# [Your objective]
Reproduce precisely the lines between the start of the data below and the line with "## The diff under test", both included.

# [Data provided]
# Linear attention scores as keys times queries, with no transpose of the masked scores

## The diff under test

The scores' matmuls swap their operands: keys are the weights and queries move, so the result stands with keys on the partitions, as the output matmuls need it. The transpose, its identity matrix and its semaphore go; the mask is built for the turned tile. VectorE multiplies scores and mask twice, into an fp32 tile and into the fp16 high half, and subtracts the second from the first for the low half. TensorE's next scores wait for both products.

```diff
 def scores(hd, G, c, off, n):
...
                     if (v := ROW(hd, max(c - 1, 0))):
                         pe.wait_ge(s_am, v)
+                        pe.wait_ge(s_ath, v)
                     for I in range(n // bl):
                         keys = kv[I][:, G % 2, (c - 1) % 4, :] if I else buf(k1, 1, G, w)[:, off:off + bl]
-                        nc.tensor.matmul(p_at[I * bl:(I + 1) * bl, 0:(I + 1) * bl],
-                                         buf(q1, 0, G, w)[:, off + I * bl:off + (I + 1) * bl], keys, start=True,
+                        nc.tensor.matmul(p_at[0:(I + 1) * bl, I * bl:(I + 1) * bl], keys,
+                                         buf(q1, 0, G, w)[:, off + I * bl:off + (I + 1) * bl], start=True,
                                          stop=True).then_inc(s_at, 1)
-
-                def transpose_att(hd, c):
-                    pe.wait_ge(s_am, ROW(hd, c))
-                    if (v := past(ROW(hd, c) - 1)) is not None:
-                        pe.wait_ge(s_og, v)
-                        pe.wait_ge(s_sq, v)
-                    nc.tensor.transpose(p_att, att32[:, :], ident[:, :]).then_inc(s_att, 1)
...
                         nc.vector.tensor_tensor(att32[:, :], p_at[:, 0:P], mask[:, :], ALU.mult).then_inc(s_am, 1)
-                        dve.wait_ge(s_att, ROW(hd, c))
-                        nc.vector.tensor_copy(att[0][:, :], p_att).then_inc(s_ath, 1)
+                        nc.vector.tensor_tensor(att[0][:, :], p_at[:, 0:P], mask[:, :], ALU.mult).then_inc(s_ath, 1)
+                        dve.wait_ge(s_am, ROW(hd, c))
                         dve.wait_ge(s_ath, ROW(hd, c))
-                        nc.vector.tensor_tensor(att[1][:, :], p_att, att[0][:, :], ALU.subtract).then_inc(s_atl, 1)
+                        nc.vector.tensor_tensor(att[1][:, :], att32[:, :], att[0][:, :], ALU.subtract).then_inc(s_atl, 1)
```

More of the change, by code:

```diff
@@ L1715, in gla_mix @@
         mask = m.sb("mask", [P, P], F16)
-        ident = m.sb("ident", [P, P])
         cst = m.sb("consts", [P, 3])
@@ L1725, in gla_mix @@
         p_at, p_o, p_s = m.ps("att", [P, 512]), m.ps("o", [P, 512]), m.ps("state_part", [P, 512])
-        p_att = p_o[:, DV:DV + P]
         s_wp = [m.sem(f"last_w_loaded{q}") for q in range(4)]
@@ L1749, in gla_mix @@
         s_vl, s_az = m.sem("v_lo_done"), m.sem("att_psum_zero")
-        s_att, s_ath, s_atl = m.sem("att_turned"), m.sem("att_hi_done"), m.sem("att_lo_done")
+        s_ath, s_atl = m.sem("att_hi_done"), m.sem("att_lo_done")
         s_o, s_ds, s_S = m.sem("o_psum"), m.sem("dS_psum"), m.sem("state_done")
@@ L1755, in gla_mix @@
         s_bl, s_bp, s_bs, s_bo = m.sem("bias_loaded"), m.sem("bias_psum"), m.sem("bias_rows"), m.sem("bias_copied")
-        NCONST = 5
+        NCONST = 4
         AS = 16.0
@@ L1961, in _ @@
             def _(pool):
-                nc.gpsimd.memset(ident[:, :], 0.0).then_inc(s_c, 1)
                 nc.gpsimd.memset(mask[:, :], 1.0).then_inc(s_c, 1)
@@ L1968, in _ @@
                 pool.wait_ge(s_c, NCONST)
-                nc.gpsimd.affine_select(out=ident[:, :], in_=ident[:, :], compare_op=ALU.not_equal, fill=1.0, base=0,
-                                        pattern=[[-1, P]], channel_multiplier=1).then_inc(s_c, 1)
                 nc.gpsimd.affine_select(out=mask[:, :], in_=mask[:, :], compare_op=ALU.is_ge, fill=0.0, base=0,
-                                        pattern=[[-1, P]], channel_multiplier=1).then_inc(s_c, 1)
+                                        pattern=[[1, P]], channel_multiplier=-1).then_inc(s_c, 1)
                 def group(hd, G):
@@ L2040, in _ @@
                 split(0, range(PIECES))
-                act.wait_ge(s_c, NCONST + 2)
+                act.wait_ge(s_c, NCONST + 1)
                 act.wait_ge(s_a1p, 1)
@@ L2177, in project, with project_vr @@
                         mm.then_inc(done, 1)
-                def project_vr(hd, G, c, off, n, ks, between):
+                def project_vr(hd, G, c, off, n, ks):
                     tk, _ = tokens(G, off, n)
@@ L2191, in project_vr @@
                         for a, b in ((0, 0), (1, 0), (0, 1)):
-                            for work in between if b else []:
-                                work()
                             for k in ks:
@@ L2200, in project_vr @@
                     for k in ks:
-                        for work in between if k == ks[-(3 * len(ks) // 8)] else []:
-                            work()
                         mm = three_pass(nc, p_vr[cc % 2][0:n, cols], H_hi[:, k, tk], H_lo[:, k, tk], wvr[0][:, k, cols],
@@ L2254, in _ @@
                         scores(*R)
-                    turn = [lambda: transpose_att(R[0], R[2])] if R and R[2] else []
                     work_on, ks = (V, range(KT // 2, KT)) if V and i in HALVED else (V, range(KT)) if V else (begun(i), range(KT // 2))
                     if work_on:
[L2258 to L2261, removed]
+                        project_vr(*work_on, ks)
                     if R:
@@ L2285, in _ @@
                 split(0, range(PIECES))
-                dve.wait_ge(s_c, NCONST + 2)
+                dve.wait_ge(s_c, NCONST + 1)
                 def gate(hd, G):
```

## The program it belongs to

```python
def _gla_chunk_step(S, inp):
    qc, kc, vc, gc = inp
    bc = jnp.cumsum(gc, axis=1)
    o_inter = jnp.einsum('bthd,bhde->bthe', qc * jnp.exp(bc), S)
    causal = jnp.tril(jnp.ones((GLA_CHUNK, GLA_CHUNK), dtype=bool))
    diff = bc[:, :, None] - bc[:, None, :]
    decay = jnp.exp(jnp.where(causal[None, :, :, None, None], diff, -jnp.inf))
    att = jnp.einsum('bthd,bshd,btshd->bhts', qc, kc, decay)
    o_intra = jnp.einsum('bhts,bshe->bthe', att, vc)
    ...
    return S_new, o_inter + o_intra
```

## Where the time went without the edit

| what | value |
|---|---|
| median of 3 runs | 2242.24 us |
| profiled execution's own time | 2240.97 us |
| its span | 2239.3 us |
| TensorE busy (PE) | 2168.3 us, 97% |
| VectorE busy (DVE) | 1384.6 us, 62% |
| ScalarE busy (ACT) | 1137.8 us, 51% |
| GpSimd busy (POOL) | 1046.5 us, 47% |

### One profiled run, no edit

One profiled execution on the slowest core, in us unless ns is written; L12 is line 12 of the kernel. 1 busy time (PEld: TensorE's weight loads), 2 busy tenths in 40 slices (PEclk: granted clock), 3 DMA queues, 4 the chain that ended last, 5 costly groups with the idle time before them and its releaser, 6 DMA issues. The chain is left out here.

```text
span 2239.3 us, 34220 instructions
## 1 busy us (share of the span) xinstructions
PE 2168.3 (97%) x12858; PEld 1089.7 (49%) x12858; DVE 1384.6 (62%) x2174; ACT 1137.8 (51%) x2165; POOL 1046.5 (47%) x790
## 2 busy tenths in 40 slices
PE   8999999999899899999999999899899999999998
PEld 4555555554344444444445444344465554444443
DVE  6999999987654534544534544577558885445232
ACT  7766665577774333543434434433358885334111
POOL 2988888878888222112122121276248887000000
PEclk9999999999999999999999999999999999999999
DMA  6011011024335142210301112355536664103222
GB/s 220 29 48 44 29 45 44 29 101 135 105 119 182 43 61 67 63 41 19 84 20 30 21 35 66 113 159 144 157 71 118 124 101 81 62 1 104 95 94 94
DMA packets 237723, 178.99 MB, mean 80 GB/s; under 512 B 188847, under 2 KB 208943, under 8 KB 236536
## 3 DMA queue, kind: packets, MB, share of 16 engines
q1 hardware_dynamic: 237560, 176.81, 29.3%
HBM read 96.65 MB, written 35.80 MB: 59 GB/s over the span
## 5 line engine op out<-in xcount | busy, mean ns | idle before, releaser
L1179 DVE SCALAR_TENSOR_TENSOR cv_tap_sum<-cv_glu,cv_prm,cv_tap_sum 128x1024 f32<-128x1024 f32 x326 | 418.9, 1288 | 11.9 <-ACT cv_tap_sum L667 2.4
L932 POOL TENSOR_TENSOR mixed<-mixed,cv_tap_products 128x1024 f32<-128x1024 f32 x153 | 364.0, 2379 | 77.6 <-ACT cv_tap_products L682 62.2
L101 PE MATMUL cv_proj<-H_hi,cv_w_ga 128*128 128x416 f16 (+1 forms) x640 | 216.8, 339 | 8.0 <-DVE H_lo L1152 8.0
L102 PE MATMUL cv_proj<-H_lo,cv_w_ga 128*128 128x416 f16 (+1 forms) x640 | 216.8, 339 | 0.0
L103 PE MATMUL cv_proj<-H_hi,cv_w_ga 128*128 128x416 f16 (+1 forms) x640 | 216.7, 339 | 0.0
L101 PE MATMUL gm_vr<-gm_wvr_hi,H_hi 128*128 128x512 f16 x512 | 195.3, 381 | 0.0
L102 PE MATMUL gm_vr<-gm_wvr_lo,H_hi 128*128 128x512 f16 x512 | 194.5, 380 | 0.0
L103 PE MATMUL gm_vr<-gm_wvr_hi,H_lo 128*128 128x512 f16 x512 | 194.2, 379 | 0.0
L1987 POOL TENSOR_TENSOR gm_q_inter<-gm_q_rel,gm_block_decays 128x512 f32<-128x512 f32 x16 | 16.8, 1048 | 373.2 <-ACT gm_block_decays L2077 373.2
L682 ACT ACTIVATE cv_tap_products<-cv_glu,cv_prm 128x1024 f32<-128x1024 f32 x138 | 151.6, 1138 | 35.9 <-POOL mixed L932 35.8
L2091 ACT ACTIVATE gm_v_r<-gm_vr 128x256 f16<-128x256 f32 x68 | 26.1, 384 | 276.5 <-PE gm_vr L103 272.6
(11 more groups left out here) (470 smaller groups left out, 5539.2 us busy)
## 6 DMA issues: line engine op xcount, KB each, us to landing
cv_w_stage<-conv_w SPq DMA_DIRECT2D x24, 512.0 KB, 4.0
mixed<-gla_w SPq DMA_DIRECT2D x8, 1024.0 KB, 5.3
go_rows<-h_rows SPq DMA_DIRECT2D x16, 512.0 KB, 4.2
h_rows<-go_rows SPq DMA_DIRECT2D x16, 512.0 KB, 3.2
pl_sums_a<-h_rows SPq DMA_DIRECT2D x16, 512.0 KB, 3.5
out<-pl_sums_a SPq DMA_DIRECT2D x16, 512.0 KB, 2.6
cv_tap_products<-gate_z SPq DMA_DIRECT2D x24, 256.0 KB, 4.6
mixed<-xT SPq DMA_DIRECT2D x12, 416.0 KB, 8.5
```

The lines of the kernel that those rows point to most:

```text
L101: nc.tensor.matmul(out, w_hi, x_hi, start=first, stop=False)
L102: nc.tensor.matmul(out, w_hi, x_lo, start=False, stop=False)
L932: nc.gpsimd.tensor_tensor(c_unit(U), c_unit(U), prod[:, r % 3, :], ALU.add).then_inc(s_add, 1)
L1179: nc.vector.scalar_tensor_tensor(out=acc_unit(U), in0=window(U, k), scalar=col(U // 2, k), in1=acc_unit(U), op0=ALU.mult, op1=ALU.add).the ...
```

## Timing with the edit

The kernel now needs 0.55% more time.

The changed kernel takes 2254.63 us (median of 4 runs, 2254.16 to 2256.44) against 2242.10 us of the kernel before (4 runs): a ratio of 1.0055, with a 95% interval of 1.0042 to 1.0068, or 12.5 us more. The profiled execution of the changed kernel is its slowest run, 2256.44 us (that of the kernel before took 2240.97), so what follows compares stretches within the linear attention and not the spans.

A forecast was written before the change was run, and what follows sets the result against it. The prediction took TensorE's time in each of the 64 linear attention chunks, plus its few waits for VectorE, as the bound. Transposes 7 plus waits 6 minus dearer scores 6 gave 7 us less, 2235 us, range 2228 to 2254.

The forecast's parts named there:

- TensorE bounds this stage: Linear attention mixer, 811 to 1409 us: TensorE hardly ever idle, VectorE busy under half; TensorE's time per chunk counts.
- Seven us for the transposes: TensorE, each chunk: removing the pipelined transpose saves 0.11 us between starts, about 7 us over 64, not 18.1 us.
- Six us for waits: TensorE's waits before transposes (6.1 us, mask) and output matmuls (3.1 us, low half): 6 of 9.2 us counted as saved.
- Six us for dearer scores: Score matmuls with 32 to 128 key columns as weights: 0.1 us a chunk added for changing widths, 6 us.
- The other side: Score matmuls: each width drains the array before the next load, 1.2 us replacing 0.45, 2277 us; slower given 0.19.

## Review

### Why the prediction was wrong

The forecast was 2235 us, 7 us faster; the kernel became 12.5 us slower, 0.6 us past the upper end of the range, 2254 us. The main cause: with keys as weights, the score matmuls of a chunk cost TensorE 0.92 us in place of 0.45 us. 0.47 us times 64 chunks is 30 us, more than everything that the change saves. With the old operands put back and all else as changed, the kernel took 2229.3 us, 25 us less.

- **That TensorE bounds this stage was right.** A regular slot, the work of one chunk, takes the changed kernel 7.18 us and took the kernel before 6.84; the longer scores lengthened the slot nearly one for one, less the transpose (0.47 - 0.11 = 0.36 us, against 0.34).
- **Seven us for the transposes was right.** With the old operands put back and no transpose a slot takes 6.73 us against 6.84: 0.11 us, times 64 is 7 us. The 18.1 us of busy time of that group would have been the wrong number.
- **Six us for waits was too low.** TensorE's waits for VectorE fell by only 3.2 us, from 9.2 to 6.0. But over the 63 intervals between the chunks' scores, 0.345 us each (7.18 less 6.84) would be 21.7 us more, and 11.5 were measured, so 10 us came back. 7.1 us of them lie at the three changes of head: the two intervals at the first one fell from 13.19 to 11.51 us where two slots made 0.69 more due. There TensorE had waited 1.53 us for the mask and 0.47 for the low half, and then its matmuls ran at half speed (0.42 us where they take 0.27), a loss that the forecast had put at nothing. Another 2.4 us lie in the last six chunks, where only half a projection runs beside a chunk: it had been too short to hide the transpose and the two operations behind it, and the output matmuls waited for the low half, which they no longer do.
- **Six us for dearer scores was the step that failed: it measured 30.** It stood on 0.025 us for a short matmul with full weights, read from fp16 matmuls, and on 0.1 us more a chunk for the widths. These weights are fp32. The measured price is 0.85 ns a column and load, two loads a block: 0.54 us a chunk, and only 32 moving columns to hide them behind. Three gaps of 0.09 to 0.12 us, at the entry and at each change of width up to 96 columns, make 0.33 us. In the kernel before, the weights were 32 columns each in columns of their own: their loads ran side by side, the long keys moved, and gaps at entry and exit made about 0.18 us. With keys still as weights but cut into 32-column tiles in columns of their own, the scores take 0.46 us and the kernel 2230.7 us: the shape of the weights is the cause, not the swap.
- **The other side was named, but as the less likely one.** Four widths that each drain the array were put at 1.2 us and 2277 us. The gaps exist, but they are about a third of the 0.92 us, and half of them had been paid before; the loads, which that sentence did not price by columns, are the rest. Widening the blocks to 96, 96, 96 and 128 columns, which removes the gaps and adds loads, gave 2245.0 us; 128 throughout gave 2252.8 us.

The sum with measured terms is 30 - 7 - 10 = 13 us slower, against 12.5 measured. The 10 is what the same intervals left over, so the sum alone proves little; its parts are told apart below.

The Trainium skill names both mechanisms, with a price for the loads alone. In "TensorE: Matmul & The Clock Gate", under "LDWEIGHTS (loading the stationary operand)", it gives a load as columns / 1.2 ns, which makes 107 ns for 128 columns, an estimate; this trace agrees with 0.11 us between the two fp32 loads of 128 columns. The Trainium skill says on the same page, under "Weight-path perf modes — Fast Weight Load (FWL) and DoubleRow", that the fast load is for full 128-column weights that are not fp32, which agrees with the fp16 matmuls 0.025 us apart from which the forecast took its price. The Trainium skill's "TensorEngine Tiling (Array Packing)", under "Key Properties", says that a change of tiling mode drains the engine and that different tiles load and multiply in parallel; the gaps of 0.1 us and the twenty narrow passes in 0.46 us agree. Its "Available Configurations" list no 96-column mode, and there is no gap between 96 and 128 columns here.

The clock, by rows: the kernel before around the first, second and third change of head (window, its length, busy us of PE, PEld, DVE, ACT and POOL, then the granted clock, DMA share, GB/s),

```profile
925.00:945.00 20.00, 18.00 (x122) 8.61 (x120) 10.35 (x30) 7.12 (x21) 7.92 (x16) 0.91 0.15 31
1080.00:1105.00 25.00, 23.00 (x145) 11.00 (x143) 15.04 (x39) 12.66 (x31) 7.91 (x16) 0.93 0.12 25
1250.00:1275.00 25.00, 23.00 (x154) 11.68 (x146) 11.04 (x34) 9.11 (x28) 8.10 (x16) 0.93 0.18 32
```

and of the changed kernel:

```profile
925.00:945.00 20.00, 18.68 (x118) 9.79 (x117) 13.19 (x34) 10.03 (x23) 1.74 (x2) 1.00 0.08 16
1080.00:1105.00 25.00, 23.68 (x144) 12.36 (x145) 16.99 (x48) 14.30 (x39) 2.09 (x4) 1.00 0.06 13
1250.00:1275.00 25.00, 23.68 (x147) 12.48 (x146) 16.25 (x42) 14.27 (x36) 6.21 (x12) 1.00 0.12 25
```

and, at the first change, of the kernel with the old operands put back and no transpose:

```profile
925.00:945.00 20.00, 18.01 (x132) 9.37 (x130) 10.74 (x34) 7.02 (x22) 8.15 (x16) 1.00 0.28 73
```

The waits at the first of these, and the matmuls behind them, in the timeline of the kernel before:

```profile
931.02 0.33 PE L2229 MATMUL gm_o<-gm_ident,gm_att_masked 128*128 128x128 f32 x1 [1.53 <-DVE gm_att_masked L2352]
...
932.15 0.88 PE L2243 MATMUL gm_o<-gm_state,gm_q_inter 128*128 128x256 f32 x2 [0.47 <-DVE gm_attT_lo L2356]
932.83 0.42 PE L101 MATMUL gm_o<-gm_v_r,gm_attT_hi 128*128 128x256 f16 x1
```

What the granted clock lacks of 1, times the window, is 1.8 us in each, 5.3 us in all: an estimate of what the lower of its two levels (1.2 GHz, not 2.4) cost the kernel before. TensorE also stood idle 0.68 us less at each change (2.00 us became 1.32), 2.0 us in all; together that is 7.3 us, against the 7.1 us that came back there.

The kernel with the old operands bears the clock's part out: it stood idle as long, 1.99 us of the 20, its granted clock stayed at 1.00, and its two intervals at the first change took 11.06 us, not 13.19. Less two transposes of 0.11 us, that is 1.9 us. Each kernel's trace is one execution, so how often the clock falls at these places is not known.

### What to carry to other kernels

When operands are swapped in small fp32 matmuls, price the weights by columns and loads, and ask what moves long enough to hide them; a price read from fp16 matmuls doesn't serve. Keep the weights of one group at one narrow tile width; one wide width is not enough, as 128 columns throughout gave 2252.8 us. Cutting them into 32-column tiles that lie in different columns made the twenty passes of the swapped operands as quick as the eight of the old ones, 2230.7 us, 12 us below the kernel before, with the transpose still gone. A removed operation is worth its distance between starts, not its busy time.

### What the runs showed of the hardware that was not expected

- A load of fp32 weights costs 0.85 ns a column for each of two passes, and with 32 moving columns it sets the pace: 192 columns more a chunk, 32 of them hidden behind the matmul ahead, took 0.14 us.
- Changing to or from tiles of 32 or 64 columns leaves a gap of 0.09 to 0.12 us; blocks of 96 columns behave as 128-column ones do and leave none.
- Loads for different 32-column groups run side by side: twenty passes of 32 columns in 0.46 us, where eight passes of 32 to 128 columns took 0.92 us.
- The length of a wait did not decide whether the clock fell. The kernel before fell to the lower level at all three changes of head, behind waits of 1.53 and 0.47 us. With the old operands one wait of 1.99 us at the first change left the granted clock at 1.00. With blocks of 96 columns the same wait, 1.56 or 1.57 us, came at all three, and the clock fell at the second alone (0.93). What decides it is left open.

# [Result for this exercise]
# Linear attention scores as keys times queries, with no transpose of the masked scores

## The diff under test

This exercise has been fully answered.